PROBLEM REQUIREMENTS: Only some lines are wanted. Transcribe, exactly, the lines below from the line with "p == 0 and f" up to and including the line with "k == DOWN_K - 1".

(Records contained in a dataset)

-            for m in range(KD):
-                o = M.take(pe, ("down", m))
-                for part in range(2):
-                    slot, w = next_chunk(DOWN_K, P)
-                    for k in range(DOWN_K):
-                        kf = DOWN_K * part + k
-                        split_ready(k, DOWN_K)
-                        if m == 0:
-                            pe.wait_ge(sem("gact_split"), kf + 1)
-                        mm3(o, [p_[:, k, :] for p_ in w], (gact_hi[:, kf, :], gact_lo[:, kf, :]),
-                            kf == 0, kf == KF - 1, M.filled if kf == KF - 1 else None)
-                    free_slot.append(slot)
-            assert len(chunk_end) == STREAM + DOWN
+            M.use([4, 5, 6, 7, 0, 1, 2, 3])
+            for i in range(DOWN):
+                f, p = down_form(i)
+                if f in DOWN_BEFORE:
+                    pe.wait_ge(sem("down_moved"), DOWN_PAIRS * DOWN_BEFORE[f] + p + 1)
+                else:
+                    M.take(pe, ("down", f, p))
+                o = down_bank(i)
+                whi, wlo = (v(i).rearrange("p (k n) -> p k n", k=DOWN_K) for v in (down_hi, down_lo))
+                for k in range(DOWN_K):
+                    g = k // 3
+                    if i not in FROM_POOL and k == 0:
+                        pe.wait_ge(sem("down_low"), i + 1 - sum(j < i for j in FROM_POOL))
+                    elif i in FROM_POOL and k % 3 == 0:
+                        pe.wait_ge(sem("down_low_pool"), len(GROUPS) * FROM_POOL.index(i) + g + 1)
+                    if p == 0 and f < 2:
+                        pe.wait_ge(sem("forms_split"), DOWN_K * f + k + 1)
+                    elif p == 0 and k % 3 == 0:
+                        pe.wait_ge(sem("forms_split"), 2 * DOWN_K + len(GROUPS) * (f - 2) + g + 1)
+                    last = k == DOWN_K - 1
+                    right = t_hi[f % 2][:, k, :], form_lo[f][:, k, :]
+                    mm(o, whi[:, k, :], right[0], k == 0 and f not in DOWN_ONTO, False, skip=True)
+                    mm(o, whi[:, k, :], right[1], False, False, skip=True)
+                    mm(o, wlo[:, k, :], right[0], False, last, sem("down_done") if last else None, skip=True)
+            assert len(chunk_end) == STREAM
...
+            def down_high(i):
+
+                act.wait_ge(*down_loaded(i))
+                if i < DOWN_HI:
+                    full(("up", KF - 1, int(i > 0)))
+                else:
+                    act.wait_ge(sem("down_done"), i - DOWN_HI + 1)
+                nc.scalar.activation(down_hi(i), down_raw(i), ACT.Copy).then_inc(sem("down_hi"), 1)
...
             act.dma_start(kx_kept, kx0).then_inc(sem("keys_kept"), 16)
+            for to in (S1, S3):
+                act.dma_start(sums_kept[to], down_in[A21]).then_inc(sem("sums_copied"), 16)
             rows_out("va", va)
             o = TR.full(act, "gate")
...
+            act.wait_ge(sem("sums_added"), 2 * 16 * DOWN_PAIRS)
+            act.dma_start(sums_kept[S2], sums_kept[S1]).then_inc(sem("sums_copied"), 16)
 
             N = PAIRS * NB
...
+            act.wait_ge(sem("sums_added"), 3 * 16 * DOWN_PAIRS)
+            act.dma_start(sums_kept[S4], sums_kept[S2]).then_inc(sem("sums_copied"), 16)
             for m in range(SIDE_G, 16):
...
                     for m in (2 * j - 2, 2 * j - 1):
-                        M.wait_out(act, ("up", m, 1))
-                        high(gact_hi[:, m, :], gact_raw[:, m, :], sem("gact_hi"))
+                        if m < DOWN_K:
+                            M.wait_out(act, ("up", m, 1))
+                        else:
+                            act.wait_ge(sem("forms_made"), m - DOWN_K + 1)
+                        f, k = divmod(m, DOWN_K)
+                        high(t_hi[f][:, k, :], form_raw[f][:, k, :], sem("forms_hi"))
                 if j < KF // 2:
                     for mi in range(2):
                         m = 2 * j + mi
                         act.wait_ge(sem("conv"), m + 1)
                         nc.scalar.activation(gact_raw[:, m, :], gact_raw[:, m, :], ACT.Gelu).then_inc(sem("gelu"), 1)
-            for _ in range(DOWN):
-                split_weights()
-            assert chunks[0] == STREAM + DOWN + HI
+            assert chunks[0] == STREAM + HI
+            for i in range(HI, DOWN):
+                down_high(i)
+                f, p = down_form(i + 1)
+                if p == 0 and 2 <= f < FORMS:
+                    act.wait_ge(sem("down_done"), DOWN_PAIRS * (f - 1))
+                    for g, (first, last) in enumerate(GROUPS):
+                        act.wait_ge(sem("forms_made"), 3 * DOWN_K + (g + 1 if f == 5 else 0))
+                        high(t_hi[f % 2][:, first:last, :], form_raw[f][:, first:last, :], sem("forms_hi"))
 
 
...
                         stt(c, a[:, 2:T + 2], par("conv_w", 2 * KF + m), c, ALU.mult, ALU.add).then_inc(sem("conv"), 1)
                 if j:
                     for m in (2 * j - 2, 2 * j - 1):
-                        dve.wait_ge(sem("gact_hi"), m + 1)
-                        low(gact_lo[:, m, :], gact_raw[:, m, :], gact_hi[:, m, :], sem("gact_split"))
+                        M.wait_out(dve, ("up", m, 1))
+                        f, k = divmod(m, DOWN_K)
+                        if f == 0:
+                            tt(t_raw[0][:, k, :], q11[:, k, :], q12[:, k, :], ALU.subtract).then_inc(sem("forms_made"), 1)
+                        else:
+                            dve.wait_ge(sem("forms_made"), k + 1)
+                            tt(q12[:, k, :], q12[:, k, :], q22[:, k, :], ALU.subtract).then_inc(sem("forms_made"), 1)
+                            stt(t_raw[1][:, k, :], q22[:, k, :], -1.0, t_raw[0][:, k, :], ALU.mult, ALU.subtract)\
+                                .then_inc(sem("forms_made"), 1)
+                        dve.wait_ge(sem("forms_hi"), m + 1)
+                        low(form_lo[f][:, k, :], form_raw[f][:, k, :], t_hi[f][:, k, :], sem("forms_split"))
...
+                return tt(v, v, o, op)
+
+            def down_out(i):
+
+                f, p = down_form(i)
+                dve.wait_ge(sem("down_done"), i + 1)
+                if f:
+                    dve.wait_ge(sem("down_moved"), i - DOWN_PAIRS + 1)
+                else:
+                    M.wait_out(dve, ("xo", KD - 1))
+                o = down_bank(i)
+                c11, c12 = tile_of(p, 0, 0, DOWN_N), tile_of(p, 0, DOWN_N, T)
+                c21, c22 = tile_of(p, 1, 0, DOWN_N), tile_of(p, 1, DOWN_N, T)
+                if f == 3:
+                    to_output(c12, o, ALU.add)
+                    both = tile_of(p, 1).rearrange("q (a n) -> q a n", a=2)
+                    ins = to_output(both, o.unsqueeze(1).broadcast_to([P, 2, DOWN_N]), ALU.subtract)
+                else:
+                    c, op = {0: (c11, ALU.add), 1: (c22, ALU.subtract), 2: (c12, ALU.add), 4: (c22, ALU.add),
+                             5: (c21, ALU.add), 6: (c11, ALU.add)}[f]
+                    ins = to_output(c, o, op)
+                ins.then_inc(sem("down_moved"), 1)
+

TASK SOLUTION:
+                    if p == 0 and f < 2:
+                        pe.wait_ge(sem("forms_split"), DOWN_K * f + k + 1)
+                    elif p == 0 and k % 3 == 0:
+                        pe.wait_ge(sem("forms_split"), 2 * DOWN_K + len(GROUPS) * (f - 2) + g + 1)
+                    last = k == DOWN_K - 1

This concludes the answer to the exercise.